─── Dataset excerpts ───
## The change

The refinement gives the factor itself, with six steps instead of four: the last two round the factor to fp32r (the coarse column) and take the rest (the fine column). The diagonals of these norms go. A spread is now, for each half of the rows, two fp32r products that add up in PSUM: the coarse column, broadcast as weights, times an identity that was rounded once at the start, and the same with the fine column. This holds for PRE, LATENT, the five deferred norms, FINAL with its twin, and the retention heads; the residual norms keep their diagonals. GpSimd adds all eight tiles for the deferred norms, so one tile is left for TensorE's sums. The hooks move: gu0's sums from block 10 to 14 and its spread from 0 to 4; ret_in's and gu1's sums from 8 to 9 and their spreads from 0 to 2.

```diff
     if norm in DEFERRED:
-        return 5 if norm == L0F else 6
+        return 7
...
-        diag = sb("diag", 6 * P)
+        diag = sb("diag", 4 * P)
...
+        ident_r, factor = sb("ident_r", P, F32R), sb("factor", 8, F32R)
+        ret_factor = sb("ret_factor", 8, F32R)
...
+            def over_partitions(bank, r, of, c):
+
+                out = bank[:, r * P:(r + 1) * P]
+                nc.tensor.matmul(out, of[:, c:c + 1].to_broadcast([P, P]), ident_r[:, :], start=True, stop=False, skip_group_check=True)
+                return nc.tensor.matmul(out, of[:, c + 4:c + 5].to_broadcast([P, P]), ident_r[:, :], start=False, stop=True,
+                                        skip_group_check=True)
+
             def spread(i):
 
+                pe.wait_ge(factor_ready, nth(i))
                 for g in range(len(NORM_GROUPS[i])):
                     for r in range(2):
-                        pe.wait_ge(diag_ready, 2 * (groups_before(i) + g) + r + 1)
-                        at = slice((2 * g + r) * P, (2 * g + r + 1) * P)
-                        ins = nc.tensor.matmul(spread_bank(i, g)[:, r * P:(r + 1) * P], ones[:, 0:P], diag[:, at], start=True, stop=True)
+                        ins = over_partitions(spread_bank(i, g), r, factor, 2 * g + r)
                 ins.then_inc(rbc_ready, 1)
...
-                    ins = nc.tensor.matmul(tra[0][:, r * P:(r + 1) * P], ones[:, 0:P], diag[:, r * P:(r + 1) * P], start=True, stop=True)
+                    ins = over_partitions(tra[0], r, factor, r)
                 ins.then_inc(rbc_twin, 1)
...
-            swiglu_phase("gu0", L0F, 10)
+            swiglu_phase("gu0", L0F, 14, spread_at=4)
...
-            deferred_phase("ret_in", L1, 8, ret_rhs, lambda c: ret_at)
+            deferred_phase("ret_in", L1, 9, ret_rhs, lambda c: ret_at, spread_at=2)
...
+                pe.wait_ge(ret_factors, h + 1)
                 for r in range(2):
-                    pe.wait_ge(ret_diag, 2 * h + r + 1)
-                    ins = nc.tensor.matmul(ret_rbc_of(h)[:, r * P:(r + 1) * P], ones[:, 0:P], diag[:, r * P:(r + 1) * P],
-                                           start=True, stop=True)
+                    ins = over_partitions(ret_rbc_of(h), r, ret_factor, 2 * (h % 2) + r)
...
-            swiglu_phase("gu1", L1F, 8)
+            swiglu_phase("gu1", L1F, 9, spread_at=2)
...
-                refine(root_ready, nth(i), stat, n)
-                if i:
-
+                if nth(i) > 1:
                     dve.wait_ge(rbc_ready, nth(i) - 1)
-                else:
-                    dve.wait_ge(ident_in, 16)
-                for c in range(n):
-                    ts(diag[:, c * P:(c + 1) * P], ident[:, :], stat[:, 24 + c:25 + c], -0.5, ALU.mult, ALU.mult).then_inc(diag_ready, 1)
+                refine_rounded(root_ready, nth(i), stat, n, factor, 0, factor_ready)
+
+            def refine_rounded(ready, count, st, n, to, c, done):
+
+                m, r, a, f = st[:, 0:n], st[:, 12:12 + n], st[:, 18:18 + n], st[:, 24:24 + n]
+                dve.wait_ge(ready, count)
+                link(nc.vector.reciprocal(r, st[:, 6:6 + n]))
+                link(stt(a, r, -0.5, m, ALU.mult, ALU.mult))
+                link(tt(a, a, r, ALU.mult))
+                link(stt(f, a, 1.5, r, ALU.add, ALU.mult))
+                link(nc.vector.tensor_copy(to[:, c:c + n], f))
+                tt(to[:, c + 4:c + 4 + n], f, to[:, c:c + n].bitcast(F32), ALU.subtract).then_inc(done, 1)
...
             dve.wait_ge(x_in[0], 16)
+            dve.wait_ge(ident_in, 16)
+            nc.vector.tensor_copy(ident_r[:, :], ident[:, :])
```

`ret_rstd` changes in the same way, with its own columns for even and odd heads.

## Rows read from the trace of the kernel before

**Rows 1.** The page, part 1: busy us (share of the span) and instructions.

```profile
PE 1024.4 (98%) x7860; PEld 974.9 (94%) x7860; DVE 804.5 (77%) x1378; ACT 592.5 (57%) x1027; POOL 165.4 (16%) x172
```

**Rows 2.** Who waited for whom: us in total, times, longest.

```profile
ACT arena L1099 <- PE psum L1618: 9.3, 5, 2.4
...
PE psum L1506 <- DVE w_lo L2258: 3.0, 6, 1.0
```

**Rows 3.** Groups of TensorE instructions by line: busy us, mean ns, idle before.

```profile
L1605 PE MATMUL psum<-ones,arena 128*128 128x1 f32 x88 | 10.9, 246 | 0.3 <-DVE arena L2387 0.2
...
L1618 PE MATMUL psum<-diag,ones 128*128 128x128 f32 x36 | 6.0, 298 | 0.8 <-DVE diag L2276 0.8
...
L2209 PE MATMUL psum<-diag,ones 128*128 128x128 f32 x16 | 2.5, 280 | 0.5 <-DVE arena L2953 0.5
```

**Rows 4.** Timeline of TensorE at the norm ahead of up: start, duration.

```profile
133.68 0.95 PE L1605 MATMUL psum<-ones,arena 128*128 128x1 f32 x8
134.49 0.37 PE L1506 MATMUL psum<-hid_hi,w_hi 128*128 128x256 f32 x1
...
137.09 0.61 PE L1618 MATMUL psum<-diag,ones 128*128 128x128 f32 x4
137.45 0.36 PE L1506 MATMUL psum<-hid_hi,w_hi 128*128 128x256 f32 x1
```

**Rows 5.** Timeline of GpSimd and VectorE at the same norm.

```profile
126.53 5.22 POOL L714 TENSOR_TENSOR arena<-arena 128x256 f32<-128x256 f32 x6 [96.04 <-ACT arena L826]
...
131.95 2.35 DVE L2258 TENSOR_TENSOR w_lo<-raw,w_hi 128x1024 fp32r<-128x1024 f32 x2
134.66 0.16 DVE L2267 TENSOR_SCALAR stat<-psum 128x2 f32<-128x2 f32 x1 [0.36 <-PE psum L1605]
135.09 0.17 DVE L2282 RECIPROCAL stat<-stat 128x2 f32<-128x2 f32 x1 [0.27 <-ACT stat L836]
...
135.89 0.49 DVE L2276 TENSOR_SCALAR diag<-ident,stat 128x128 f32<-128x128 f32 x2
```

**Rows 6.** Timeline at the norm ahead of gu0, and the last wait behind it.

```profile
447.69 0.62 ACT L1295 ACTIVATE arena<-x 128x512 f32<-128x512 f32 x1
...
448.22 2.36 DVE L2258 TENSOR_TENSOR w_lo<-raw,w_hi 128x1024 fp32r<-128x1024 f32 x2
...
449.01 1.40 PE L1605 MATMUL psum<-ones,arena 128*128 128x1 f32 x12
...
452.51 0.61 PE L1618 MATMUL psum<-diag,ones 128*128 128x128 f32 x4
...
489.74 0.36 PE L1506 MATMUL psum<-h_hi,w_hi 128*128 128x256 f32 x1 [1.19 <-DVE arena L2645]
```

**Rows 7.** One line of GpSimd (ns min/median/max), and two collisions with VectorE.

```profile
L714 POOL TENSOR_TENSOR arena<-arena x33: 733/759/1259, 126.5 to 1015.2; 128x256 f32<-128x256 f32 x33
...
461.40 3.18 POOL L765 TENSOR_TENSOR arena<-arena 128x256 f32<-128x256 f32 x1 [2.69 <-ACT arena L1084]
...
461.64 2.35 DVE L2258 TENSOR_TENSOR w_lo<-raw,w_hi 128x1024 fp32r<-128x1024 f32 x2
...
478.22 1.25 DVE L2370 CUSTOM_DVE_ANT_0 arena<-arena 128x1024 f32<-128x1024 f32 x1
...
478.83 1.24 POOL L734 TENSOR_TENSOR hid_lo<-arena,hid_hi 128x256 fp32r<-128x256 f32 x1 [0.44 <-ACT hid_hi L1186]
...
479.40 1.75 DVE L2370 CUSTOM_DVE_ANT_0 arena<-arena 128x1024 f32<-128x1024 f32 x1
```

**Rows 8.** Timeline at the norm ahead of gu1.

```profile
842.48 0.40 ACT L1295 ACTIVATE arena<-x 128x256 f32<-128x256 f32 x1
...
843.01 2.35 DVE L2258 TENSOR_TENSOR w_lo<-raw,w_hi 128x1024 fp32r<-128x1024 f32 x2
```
───
## Task to complete
Only the count is wanted. Count the lines of the data above that include the string "from".

## Exercise output
2